§ **EXERCISE AIM**
Retype, exactly as they appear below, the lines between the line holding "tt_(xg_upper[:, 1 - p" and the line holding "gain_at + 4 * upper + 2", both ends included.
[MATERIAL PROVIDED]
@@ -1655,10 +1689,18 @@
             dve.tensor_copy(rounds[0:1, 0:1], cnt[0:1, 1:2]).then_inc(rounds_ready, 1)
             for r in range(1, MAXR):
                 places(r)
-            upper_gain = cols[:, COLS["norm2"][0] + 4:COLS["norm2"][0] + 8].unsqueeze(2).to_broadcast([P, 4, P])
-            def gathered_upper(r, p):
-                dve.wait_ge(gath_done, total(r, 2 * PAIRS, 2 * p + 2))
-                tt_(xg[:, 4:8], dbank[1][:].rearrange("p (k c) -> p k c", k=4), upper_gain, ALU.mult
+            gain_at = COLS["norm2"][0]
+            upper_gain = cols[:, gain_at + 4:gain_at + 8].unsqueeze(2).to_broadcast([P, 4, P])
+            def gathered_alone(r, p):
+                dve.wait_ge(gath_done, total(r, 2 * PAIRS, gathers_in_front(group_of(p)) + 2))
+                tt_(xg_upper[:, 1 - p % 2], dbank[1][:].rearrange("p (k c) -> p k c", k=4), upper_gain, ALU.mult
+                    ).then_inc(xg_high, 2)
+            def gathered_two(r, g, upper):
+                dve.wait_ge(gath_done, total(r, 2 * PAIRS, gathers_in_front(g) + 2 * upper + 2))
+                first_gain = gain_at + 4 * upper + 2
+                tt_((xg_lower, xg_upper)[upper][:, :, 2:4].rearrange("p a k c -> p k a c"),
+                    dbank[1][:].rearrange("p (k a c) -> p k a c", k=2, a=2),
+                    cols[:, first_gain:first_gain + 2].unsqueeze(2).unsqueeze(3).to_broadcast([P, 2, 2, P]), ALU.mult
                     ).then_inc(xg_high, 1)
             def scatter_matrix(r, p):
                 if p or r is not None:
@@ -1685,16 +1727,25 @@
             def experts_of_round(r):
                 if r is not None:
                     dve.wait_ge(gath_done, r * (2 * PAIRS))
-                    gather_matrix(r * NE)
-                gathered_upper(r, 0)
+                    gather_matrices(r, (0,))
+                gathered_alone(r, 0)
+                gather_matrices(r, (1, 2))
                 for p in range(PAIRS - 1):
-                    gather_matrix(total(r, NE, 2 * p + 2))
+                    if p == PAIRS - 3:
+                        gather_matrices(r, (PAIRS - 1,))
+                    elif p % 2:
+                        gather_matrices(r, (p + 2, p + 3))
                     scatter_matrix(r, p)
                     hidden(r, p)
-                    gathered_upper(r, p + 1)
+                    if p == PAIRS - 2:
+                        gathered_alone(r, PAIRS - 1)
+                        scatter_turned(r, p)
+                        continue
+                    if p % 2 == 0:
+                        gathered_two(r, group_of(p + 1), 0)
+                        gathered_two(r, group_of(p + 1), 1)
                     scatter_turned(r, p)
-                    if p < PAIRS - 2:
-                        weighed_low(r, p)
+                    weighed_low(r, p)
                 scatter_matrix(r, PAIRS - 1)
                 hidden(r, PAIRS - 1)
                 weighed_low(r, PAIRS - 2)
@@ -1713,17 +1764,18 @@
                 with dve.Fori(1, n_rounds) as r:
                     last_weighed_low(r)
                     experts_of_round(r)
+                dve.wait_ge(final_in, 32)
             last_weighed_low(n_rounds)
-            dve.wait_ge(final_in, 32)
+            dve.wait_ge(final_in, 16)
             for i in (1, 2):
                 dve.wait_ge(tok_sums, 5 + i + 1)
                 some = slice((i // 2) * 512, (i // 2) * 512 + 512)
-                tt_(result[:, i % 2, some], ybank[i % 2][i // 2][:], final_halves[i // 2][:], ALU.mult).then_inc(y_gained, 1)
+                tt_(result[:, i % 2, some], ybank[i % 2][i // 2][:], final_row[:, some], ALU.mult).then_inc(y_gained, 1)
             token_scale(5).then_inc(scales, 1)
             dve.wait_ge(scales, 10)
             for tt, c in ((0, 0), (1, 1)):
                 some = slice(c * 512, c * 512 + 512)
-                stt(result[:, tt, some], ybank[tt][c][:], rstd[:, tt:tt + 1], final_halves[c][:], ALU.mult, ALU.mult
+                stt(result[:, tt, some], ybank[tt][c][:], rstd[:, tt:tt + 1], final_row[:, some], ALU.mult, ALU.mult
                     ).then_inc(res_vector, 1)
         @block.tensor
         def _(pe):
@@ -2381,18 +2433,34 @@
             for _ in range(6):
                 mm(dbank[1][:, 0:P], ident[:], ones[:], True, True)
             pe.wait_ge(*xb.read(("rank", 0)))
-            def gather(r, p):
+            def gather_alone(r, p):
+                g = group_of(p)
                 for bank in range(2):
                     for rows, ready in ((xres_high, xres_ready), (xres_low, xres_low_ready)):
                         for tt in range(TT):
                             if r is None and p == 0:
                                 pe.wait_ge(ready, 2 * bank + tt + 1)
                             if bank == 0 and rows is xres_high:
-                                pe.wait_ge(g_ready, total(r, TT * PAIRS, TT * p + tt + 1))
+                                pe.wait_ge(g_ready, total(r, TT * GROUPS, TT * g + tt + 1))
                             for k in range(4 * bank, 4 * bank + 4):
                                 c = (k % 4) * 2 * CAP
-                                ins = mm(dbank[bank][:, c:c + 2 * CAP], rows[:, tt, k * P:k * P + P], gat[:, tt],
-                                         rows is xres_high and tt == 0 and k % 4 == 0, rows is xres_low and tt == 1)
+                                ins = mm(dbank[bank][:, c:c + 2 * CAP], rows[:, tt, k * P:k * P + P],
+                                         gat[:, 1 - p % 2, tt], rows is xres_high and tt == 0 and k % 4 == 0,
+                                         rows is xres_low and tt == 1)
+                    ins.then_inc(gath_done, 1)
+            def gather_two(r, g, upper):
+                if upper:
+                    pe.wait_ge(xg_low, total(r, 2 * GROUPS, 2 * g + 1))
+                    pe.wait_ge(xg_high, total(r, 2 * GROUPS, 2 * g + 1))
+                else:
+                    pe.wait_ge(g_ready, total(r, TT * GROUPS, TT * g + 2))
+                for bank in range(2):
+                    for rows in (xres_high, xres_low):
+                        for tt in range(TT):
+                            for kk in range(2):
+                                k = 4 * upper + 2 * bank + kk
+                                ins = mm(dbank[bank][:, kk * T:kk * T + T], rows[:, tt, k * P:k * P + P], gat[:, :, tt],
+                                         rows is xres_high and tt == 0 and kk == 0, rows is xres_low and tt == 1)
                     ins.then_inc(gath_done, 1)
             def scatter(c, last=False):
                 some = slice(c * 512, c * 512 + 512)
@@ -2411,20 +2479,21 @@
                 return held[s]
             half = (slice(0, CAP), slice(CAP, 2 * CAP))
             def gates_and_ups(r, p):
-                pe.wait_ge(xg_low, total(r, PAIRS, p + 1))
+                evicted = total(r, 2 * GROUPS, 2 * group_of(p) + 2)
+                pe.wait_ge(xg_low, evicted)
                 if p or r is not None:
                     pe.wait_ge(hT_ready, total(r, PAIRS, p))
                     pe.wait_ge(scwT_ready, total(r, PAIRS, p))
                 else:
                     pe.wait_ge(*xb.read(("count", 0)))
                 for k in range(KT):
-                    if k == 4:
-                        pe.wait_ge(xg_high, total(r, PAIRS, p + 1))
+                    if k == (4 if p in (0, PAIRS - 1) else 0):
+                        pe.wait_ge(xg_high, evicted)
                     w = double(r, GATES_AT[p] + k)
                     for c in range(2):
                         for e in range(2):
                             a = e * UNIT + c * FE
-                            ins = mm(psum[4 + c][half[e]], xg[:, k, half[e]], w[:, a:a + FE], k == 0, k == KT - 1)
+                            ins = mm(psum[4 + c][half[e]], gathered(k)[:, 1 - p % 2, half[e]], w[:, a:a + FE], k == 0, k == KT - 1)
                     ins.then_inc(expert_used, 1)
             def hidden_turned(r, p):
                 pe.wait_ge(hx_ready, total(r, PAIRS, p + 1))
[/MATERIAL PROVIDED]
§ **RESPONSE FOR THIS EXERCISE**
+                tt_(xg_upper[:, 1 - p % 2], dbank[1][:].rearrange("p (k c) -> p k c", k=4), upper_gain, ALU.mult
+                    ).then_inc(xg_high, 2)
+            def gathered_two(r, g, upper):
+                dve.wait_ge(gath_done, total(r, 2 * PAIRS, gathers_in_front(g) + 2 * upper + 2))
+                first_gain = gain_at + 4 * upper + 2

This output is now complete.